═══ MATERIALS PROVIDED ═══

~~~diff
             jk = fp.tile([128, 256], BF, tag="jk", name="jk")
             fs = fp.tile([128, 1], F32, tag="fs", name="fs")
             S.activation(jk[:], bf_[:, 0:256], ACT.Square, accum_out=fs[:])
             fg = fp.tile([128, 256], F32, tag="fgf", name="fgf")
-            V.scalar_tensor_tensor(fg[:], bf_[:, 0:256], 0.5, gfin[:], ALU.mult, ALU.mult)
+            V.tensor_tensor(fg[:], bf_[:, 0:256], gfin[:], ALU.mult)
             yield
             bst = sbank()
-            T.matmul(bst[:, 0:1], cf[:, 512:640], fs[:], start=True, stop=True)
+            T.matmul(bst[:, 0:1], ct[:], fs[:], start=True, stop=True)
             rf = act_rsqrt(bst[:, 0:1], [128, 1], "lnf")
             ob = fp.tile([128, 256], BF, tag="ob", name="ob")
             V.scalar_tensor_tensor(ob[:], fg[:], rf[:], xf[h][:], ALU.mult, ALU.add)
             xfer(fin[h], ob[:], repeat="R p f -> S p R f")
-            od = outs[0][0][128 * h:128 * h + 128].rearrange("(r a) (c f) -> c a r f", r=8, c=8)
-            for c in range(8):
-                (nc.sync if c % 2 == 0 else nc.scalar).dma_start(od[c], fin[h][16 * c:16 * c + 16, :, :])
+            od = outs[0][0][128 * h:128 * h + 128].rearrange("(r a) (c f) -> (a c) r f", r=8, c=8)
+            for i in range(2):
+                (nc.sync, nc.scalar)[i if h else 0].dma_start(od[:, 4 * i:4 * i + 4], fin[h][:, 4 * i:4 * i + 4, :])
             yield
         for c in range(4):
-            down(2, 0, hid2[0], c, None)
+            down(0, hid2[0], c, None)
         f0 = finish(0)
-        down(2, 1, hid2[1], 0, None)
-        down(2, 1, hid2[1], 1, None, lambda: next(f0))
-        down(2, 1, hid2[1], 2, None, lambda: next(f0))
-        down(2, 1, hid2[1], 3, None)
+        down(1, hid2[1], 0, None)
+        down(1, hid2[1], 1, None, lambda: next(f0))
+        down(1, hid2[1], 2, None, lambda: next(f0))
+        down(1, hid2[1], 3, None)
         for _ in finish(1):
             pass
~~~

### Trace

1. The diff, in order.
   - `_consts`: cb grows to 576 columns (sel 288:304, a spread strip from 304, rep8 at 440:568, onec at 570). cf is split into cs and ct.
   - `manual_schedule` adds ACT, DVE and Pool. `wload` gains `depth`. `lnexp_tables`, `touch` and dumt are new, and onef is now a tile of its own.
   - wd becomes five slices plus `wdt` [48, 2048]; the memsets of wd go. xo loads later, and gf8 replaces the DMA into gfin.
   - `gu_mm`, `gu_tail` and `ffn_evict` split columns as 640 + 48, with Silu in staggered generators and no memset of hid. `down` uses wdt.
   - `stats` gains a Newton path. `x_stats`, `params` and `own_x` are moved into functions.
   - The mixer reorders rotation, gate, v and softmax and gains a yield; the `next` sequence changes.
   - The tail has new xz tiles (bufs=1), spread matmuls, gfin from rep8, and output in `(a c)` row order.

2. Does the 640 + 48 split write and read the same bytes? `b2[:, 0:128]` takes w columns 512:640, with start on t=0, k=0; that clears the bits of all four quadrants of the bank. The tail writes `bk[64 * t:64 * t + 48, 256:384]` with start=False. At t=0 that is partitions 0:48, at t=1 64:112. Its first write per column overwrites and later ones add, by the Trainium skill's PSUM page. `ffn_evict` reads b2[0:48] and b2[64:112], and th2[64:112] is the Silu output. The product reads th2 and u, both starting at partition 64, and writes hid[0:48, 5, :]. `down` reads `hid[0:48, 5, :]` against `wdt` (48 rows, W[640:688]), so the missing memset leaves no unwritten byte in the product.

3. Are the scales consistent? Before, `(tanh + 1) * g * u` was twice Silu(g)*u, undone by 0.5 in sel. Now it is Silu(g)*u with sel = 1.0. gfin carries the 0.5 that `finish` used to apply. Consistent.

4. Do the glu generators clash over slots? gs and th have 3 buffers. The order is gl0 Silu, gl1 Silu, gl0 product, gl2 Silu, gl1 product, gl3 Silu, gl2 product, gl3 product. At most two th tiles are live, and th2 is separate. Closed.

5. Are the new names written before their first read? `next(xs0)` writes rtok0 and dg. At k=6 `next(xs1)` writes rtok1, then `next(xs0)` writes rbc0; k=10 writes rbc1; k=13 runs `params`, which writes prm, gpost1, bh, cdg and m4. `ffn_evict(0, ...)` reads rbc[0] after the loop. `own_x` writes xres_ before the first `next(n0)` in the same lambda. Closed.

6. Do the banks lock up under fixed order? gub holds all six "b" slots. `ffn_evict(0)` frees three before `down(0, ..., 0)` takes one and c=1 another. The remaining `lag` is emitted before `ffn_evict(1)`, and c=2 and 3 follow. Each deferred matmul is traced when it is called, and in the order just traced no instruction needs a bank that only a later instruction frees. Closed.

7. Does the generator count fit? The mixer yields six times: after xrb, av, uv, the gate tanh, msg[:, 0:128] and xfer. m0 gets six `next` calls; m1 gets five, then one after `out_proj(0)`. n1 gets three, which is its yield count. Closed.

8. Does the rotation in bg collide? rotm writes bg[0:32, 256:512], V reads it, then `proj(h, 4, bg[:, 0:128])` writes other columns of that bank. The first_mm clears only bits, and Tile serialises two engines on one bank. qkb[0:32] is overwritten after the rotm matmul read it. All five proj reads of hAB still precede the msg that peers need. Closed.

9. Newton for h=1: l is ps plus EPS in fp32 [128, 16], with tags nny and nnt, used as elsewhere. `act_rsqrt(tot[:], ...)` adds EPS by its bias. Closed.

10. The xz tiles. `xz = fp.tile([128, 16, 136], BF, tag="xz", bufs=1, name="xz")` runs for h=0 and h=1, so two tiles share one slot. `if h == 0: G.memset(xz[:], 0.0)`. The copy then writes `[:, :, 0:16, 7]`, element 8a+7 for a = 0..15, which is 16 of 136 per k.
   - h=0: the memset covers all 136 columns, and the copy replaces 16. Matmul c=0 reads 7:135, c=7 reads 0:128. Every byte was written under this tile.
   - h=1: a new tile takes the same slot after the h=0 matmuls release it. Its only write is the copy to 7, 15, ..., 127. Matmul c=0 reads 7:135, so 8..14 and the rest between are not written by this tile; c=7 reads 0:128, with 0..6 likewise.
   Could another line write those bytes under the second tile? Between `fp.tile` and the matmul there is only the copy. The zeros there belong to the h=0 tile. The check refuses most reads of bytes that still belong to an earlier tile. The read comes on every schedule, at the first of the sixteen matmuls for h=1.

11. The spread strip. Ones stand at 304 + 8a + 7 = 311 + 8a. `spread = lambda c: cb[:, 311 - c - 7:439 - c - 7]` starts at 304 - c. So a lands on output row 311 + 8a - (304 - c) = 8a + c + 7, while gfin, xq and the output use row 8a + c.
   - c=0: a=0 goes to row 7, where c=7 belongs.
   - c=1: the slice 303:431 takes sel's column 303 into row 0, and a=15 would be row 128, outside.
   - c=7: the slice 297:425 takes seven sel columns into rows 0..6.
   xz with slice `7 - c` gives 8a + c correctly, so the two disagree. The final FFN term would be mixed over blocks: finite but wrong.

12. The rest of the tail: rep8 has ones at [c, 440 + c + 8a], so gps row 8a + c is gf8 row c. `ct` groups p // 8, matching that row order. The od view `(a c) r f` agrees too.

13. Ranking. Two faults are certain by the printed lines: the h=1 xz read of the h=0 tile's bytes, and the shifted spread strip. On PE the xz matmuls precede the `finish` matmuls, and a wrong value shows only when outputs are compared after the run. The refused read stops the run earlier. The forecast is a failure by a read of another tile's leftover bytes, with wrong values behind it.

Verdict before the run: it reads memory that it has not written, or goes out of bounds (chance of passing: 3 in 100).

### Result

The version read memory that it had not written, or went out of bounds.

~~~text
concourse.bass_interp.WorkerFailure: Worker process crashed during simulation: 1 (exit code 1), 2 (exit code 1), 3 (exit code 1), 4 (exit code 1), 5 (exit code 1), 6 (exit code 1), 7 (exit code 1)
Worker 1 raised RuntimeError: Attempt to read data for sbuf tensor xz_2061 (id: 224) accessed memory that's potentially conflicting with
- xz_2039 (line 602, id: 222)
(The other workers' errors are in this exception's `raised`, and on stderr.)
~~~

═══

Every line of the material above that has the string "would" needs pulling out.

# COMPLETED TASK:
   - c=1: the slice 303:431 takes sel's column 303 into row 0, and a=15 would be row 128, outside.
   xz with slice `7 - c` gives 8a + c correctly, so the two disagree. The final FFN term would be mixed over blocks: finite but wrong.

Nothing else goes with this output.